*** Opening Supplied entries ***

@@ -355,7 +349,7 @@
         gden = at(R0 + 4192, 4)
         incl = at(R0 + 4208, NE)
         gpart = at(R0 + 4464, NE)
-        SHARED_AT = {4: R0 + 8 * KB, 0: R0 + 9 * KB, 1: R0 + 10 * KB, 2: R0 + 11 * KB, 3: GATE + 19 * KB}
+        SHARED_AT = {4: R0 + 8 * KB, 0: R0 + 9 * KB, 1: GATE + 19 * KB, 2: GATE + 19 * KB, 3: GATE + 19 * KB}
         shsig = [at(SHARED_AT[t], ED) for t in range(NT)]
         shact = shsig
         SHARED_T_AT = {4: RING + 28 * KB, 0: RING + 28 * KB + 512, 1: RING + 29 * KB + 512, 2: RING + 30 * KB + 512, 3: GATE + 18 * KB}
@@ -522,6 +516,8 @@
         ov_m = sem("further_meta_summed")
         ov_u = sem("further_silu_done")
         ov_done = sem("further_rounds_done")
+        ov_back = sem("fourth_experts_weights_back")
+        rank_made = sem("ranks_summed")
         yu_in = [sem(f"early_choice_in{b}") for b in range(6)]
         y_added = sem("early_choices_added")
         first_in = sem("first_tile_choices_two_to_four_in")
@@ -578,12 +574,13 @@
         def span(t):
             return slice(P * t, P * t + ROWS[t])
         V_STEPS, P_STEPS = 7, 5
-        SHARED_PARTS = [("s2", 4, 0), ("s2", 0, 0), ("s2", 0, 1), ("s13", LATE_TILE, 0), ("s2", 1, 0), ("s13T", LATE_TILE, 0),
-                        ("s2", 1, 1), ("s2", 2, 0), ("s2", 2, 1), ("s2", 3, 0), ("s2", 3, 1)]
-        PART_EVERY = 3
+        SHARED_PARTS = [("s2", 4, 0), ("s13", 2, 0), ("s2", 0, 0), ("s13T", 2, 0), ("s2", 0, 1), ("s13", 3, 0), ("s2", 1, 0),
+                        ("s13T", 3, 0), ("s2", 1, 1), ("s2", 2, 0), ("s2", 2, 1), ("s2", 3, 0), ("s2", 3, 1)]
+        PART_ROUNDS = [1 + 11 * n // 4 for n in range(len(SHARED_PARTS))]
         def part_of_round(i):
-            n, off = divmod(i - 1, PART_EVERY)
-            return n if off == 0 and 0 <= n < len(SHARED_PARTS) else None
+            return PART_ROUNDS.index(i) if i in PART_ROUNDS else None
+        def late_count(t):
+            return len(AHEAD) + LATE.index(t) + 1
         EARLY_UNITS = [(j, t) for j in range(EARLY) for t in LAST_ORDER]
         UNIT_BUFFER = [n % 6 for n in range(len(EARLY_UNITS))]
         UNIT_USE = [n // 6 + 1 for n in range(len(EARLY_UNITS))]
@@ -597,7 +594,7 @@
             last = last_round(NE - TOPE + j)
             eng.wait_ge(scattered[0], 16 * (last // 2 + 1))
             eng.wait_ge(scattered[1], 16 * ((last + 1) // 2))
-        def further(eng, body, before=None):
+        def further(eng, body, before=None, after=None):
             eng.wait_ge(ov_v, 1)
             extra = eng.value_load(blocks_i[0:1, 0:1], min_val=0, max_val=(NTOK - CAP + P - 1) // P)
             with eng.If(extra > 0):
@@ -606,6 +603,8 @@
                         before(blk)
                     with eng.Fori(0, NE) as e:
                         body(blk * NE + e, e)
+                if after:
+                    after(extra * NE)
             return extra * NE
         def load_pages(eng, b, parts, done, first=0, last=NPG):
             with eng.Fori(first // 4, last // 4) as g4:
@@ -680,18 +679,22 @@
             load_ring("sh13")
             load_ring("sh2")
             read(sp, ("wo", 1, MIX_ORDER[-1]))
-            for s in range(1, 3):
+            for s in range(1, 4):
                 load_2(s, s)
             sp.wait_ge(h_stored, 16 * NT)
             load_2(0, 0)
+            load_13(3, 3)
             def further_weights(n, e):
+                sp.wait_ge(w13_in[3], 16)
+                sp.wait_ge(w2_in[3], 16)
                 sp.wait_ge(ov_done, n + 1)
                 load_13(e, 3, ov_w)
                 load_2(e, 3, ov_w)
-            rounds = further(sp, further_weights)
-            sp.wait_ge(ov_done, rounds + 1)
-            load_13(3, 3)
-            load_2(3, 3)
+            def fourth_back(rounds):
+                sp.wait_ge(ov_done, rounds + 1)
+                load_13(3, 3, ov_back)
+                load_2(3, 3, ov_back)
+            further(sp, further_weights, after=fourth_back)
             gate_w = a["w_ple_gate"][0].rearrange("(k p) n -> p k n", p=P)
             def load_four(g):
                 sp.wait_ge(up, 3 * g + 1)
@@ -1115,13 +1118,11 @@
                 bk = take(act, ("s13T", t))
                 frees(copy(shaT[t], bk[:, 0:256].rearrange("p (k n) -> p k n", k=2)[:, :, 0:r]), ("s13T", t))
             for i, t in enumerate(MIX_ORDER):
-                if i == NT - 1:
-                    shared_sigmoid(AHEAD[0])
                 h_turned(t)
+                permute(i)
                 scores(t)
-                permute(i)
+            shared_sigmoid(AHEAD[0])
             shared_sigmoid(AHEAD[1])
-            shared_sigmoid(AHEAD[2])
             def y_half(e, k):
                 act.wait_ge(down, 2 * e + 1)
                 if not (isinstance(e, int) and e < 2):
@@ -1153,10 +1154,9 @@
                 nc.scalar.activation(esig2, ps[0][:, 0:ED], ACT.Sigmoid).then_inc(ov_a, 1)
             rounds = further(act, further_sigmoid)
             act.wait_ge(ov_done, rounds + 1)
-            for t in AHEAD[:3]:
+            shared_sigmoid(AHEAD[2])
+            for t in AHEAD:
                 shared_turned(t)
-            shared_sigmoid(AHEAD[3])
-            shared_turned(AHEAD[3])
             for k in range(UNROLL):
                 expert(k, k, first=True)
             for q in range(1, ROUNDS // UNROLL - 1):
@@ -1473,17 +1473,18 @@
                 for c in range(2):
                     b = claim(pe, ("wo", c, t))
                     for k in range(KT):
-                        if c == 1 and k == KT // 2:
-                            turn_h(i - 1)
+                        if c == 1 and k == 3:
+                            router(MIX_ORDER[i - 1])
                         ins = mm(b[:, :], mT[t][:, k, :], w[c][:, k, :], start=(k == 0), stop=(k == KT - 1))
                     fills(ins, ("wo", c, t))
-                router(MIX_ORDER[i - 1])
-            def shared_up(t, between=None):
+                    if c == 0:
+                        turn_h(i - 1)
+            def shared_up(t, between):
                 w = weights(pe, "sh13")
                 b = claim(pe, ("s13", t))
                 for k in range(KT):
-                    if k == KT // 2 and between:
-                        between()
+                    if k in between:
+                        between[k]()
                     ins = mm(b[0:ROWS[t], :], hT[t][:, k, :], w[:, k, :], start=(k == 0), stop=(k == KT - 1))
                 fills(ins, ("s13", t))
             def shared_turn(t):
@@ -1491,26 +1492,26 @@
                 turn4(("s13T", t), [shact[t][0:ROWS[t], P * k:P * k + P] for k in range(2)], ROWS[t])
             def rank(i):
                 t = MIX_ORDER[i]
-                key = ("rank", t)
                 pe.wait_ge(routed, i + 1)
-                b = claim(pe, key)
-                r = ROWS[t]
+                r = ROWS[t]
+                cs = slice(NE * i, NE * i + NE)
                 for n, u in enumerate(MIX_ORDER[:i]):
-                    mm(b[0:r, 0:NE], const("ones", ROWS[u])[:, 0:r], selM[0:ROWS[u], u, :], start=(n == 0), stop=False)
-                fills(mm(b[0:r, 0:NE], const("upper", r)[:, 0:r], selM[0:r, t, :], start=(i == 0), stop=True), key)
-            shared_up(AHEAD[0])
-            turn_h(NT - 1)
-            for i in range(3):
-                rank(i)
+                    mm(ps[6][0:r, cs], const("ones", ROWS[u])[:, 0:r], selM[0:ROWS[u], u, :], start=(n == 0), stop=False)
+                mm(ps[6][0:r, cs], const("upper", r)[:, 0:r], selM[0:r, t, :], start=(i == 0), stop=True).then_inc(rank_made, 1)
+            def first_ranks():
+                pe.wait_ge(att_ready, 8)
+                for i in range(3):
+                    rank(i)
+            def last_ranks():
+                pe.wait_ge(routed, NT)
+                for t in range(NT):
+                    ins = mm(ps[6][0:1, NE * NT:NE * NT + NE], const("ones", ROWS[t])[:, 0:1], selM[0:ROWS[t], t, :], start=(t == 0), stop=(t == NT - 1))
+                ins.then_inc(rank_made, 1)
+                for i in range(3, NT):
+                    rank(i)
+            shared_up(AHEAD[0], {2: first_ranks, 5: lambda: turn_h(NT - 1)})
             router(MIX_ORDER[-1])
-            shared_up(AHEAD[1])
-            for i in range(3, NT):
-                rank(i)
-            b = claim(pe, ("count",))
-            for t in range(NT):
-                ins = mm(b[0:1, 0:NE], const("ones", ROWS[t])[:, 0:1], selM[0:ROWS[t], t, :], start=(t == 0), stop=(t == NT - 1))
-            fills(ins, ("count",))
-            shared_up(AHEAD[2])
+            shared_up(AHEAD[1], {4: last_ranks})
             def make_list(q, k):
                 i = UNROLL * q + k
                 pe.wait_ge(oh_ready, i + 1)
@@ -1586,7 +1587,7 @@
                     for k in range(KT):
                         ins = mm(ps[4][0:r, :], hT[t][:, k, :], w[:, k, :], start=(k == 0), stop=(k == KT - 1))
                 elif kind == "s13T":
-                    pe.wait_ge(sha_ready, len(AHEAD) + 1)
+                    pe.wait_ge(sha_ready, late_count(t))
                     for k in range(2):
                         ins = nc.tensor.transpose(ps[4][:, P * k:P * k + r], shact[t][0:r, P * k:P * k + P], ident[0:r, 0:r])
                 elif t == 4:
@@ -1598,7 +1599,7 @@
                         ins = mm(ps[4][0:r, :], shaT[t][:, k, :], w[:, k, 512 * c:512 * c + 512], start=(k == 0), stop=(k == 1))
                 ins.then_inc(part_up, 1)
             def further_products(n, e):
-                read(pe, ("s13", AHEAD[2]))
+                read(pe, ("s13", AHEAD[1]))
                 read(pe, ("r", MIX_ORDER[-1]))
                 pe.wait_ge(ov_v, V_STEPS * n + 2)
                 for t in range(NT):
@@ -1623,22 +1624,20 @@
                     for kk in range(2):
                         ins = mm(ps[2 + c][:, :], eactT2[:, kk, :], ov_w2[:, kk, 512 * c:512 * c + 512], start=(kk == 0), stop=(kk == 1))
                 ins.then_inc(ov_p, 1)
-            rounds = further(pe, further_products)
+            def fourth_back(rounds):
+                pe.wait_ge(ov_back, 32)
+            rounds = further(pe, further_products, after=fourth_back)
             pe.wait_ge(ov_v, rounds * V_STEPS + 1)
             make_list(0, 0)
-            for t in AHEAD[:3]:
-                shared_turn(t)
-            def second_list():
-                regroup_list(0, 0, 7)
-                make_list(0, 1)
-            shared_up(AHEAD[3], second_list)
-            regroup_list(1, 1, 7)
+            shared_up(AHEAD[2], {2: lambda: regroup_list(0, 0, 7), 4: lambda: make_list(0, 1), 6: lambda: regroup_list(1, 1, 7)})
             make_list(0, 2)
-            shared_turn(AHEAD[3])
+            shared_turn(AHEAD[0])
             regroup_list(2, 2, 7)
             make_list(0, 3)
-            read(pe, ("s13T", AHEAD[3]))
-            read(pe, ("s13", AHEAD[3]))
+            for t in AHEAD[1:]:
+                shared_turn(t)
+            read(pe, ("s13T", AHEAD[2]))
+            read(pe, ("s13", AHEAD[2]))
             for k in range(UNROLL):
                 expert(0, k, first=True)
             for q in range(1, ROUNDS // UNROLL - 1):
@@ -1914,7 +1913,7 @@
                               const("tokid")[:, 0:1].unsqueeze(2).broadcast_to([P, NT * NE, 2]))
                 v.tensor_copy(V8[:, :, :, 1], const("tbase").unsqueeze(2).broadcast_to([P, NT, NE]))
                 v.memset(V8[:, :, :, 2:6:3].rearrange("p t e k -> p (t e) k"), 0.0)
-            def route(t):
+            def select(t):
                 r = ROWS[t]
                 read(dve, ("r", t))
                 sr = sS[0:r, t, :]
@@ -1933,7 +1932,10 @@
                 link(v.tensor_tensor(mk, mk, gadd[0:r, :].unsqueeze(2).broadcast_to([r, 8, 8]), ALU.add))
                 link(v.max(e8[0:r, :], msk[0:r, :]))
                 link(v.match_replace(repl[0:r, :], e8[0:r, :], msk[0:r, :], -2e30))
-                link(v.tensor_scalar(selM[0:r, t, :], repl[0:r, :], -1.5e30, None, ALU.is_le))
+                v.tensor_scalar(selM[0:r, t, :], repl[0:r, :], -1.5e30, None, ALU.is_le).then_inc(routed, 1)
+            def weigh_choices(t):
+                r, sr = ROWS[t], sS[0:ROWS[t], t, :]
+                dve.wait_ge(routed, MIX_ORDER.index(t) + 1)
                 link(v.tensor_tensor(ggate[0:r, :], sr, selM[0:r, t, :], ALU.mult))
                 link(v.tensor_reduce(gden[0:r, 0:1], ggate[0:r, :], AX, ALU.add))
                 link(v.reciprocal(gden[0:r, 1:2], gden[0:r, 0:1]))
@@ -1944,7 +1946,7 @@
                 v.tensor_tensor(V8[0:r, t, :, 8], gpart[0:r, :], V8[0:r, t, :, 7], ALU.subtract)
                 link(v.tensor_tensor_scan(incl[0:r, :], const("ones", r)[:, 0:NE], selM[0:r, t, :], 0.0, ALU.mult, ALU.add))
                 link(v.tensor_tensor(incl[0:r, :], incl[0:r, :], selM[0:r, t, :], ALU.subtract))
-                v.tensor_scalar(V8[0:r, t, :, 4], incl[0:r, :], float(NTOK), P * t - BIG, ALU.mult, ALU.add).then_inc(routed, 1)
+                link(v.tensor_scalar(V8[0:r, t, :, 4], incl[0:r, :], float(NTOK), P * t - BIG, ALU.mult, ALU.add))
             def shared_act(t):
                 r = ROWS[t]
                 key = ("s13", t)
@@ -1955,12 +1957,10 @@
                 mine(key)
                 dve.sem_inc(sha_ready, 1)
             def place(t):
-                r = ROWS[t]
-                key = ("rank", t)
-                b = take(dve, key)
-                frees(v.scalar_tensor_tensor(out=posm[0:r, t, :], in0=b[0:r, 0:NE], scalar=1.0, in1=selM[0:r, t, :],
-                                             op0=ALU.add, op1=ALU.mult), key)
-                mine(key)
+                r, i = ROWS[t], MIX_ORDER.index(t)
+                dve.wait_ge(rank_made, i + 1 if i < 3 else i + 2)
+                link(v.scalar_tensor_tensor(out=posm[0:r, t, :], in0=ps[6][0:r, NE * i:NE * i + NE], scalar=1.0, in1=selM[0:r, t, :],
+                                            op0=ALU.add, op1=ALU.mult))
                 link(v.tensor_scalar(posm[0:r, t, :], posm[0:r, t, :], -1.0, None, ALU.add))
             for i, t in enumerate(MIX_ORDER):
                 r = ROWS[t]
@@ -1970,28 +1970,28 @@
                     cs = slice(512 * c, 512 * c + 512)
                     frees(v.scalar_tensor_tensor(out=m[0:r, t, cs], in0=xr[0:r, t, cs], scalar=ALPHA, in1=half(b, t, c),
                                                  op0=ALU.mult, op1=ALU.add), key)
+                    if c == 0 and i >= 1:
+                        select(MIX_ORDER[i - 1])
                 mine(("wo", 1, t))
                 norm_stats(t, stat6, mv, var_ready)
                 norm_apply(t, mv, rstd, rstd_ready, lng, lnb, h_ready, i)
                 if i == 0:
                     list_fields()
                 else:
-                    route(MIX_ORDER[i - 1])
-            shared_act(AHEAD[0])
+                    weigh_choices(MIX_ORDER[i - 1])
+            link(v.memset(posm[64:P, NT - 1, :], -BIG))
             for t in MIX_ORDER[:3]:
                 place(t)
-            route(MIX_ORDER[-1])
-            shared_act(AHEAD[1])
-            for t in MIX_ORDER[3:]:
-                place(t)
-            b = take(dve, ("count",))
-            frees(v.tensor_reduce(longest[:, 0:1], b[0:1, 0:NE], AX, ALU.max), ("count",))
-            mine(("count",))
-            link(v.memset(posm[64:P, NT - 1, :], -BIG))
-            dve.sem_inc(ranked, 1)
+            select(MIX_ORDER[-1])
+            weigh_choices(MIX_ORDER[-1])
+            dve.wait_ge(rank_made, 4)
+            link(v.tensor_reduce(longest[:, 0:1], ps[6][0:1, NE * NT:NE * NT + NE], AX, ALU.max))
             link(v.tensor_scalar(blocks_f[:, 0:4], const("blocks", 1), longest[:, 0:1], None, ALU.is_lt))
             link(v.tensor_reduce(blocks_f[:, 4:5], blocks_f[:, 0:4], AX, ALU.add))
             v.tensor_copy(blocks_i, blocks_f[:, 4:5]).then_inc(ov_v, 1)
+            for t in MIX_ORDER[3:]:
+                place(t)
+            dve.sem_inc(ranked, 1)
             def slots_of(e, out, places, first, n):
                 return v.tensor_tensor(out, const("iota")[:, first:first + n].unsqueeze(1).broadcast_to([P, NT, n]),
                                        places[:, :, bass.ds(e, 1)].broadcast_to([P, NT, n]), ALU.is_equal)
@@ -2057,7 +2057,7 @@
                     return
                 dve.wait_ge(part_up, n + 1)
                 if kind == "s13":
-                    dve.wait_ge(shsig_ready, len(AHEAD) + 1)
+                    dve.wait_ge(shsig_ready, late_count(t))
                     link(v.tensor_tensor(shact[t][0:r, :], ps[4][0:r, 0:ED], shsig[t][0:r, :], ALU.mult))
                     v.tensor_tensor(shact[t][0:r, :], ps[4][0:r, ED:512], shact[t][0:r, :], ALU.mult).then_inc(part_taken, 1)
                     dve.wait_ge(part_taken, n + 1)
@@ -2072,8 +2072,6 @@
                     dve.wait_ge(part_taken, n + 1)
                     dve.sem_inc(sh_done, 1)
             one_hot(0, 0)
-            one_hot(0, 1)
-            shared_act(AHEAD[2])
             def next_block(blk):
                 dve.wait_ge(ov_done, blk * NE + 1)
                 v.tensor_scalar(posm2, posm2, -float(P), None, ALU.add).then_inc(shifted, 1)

*** Closing Supplied entries ***

**Aim of the task:** Every line above that holds the word "float" is to be found and copied.

**Output of the task:**
-                v.tensor_scalar(V8[0:r, t, :, 4], incl[0:r, :], float(NTOK), P * t - BIG, ALU.mult, ALU.add).then_inc(routed, 1)
+                link(v.tensor_scalar(V8[0:r, t, :, 4], incl[0:r, :], float(NTOK), P * t - BIG, ALU.mult, ALU.add))
                 v.tensor_scalar(posm2, posm2, -float(P), None, ALU.add).then_inc(shifted, 1)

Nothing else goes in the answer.